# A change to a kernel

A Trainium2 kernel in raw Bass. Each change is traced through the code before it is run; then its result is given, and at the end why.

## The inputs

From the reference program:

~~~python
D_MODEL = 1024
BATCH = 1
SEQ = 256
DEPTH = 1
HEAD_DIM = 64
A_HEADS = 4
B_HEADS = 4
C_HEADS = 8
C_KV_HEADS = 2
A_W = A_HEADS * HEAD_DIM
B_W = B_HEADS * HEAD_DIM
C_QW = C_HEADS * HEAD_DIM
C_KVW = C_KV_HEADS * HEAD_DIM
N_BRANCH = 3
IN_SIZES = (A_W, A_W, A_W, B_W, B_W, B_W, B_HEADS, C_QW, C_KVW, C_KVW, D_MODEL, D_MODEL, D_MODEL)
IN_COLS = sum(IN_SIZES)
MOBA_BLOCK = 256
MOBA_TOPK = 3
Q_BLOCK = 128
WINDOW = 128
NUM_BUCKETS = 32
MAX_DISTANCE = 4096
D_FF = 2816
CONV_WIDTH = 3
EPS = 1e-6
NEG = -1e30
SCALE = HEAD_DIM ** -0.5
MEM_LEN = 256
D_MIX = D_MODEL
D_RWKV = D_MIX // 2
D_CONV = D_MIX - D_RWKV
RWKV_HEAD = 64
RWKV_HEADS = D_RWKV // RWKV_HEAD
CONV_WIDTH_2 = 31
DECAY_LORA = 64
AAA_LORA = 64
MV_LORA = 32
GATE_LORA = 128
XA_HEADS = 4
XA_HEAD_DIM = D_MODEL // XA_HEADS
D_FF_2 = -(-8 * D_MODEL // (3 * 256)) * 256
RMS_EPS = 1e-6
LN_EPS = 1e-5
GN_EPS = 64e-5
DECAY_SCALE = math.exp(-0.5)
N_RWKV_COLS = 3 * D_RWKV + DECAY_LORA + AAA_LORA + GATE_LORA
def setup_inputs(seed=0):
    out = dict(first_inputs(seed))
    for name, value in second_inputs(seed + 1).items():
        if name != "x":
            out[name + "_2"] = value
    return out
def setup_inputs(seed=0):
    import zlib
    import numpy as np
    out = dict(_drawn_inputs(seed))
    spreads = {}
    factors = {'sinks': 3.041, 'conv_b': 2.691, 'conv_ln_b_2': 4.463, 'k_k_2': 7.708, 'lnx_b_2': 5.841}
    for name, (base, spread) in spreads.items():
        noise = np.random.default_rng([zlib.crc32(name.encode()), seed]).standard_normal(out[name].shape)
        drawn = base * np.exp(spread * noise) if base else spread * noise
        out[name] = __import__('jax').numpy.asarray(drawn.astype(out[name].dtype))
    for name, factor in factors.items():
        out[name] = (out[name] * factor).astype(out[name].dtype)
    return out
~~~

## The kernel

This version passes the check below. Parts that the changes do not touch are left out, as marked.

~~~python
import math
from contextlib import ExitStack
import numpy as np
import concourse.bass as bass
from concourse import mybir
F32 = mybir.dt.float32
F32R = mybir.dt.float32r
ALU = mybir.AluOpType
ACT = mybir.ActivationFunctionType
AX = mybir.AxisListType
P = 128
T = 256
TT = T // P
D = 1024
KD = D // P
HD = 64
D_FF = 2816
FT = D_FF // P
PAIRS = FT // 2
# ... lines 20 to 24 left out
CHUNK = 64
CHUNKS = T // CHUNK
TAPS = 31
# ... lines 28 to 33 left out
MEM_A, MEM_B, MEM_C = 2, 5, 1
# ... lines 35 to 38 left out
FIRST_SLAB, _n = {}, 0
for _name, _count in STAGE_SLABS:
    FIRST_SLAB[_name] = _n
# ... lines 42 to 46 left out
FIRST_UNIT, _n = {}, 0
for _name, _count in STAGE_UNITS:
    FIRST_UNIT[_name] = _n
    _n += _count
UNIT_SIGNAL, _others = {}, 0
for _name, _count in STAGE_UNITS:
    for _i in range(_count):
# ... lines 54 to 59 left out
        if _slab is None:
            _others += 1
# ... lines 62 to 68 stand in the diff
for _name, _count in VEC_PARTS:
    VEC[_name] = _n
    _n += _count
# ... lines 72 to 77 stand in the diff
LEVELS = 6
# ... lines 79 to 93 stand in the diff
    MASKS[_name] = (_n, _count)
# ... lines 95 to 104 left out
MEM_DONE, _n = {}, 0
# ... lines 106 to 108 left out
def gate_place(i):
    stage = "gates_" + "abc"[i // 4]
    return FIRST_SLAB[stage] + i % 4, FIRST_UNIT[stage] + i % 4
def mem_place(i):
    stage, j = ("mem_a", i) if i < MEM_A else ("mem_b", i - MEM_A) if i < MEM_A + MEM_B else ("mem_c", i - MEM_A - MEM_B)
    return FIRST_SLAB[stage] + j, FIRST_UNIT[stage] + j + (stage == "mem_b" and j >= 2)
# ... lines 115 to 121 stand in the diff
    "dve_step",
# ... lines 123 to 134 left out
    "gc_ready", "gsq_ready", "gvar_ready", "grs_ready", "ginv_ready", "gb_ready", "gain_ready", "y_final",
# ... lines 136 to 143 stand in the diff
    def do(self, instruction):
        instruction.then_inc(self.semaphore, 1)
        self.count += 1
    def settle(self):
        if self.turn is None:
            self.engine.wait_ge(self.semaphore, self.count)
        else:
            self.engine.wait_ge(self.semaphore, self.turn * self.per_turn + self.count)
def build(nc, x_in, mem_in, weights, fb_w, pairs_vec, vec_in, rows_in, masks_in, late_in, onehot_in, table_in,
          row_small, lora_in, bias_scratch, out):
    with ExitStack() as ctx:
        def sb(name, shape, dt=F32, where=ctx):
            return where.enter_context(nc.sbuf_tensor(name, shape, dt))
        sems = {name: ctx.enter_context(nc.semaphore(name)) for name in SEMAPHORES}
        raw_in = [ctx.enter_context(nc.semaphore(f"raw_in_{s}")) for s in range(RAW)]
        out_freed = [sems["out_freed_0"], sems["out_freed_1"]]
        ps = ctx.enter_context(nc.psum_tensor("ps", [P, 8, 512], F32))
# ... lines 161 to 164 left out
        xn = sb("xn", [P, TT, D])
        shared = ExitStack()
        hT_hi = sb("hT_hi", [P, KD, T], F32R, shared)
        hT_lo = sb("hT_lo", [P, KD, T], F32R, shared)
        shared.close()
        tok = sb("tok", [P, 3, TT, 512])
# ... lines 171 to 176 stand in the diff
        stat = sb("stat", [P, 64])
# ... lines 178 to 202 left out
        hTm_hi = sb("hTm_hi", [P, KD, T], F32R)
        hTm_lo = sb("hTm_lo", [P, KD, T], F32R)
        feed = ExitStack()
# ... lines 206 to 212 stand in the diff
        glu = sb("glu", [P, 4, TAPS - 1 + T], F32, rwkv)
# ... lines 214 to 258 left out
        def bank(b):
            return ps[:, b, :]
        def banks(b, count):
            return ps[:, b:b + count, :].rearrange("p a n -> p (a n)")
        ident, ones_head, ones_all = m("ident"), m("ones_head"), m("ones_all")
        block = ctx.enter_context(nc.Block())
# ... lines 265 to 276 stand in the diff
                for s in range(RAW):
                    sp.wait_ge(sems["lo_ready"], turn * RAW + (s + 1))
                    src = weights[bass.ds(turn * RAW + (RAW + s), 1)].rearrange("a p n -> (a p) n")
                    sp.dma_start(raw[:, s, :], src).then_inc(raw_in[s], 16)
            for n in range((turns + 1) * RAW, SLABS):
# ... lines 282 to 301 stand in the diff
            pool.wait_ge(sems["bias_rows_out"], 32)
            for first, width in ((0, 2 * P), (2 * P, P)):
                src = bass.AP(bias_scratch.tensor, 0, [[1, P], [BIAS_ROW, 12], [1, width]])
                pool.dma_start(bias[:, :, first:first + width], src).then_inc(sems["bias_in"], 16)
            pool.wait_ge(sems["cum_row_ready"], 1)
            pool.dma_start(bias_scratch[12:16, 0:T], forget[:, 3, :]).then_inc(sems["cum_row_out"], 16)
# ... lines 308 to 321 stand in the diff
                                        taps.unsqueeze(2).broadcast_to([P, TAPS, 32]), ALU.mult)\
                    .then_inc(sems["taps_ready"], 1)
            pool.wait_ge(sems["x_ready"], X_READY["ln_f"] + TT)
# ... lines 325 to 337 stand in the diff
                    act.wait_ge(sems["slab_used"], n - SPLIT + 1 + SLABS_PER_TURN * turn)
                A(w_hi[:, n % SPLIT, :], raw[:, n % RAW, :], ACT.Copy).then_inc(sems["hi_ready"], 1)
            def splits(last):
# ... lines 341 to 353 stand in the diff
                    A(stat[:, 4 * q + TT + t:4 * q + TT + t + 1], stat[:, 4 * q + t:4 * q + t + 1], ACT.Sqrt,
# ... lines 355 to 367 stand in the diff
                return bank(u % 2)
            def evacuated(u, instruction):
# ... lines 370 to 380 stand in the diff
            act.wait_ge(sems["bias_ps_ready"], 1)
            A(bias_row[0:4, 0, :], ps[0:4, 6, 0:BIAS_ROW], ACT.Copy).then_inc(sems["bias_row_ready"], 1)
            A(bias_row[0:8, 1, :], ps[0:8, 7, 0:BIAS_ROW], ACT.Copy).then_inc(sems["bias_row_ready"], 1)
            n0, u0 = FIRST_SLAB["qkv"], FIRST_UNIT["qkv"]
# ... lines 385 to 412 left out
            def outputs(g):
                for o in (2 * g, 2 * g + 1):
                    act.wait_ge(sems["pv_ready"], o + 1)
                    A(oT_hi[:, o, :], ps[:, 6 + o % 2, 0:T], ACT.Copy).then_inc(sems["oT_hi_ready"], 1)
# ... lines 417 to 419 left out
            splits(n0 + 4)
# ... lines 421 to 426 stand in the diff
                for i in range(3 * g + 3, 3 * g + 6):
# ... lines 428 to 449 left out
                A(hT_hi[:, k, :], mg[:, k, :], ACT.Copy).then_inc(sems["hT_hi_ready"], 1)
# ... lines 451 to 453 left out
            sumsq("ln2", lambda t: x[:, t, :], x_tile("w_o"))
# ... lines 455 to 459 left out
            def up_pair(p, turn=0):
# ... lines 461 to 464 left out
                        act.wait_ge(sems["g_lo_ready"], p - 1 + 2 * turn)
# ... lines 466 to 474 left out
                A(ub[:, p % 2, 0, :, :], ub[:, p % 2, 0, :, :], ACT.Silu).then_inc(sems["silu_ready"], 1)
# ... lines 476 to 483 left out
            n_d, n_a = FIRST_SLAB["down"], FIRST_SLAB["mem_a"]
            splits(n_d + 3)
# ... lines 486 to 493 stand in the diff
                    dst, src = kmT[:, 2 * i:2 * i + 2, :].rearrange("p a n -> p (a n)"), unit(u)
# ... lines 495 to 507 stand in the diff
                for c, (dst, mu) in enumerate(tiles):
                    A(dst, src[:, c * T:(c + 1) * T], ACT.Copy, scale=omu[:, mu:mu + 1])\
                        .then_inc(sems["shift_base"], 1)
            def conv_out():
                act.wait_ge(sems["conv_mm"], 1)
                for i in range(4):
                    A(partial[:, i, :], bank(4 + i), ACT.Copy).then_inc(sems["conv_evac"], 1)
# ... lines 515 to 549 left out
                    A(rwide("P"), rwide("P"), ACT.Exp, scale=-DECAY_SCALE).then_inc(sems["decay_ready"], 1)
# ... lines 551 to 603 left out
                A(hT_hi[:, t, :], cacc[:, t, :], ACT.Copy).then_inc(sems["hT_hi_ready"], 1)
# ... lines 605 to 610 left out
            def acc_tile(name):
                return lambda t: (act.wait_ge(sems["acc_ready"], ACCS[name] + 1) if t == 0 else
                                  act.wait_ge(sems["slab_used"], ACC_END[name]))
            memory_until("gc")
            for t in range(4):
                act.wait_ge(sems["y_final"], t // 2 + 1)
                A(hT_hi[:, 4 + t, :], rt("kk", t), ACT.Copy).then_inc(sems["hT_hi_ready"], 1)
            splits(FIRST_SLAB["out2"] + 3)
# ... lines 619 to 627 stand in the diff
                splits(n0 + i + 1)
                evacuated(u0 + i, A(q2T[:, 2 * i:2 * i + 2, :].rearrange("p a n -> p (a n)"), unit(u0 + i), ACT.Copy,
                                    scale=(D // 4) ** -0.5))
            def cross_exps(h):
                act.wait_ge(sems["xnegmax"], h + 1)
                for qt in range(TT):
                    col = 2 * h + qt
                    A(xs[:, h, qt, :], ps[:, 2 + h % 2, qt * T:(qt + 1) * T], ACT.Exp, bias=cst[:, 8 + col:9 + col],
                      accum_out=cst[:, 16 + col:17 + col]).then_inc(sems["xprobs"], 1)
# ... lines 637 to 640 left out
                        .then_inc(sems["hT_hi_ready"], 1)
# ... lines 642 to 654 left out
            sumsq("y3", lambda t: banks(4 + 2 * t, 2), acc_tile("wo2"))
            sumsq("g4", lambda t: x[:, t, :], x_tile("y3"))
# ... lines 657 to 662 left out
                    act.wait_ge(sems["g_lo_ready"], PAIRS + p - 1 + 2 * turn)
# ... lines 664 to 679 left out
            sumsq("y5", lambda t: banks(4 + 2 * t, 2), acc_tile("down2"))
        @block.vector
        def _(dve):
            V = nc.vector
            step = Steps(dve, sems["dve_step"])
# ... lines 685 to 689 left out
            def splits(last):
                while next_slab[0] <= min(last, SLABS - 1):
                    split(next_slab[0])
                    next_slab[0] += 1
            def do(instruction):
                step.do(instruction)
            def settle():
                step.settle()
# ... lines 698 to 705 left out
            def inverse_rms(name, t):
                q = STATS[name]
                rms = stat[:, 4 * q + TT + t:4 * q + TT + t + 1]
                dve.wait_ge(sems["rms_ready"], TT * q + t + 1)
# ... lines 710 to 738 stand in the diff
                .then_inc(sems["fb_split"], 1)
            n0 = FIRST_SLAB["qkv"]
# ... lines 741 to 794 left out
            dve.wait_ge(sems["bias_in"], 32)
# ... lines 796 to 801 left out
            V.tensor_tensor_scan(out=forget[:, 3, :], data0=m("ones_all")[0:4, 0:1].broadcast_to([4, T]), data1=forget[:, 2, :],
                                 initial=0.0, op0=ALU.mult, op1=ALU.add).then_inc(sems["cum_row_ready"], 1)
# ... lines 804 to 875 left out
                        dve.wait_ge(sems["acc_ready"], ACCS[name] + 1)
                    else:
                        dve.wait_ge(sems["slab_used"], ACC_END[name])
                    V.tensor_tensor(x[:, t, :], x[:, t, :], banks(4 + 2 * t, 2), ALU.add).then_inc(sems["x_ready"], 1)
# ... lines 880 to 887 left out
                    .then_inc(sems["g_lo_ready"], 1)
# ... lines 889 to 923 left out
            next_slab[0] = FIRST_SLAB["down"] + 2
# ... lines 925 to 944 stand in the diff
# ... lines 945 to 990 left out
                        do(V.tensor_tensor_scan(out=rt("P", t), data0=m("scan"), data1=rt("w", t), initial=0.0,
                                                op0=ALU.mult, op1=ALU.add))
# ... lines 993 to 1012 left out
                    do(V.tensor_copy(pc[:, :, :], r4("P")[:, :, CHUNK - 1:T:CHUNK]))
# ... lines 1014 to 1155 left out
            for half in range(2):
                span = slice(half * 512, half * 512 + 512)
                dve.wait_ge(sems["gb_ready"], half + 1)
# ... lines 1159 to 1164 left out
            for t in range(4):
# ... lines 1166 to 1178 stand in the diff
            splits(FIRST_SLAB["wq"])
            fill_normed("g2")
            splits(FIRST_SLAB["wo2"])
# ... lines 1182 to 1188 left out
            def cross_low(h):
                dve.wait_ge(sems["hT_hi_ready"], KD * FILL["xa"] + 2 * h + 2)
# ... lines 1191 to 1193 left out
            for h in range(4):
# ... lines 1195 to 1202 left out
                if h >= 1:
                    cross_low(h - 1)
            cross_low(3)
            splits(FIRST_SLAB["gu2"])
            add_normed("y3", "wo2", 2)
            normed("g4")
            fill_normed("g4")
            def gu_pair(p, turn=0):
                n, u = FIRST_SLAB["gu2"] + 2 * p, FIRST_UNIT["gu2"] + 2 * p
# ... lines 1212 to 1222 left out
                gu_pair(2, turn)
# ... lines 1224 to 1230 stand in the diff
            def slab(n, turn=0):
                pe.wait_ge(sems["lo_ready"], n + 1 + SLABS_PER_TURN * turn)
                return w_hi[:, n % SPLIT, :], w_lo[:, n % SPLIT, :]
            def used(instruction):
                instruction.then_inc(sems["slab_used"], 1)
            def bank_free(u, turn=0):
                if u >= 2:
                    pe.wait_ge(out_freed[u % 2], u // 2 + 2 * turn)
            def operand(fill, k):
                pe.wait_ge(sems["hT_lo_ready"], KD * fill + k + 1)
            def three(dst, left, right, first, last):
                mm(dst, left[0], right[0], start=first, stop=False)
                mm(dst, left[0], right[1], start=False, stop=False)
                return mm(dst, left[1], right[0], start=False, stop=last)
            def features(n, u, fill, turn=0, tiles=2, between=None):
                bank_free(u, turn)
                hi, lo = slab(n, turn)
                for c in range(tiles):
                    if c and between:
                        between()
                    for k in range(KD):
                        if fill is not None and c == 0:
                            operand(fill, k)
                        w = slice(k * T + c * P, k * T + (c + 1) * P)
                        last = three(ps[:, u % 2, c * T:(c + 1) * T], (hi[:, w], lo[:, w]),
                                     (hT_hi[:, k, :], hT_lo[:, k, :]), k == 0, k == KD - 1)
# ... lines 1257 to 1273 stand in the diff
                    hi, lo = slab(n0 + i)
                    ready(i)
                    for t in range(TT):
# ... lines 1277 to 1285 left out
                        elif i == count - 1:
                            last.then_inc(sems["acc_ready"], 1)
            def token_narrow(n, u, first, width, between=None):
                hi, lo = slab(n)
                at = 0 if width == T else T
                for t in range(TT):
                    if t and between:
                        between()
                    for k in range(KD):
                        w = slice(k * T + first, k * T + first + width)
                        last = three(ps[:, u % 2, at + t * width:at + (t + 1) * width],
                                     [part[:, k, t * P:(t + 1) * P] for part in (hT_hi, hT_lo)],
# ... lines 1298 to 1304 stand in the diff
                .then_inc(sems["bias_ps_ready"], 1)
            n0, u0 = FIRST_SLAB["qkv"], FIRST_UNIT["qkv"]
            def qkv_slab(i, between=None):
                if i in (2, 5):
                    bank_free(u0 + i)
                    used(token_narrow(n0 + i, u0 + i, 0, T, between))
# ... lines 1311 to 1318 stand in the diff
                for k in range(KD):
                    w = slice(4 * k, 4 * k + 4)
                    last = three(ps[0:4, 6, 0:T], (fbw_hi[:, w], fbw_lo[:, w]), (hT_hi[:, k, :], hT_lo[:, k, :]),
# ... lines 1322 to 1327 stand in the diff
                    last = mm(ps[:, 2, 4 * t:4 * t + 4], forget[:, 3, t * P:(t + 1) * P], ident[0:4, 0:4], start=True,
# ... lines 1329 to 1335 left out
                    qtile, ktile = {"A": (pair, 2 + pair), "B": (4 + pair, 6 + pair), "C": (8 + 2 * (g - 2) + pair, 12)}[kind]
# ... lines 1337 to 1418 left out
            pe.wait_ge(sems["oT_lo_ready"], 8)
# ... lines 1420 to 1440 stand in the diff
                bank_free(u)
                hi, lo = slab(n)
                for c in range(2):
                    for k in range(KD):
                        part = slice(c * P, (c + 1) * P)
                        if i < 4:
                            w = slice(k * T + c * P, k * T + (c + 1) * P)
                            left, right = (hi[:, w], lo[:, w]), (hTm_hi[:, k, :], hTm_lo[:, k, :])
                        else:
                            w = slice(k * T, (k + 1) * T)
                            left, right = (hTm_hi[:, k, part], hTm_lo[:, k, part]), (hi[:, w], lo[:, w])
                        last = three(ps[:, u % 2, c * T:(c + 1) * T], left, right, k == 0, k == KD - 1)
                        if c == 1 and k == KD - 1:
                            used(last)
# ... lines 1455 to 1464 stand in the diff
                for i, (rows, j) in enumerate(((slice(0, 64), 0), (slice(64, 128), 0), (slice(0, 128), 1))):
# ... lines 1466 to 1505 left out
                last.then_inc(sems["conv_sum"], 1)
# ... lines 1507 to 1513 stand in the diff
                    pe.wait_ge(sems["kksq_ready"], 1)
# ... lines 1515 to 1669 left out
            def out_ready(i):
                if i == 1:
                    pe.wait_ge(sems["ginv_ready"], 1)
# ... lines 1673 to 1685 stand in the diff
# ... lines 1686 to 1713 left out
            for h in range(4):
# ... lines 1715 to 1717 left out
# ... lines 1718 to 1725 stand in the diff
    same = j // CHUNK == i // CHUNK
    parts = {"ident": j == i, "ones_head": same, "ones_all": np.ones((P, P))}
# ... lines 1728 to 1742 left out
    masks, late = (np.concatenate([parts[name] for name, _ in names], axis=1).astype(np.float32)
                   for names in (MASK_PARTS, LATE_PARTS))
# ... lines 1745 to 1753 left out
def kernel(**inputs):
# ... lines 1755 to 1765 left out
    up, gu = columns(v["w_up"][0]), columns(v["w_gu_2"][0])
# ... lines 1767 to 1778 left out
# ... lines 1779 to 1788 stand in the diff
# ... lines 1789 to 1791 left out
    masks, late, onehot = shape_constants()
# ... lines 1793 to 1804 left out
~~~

========

Work order | Show the lines from the data above that contain the string "rearrange".

Output for this task |
            return ps[:, b:b + count, :].rearrange("p a n -> p (a n)")
                    src = weights[bass.ds(turn * RAW + (RAW + s), 1)].rearrange("a p n -> (a p) n")
                    dst, src = kmT[:, 2 * i:2 * i + 2, :].rearrange("p a n -> p (a n)"), unit(u)
                evacuated(u0 + i, A(q2T[:, 2 * i:2 * i + 2, :].rearrange("p a n -> p (a n)"), unit(u0 + i), ACT.Copy,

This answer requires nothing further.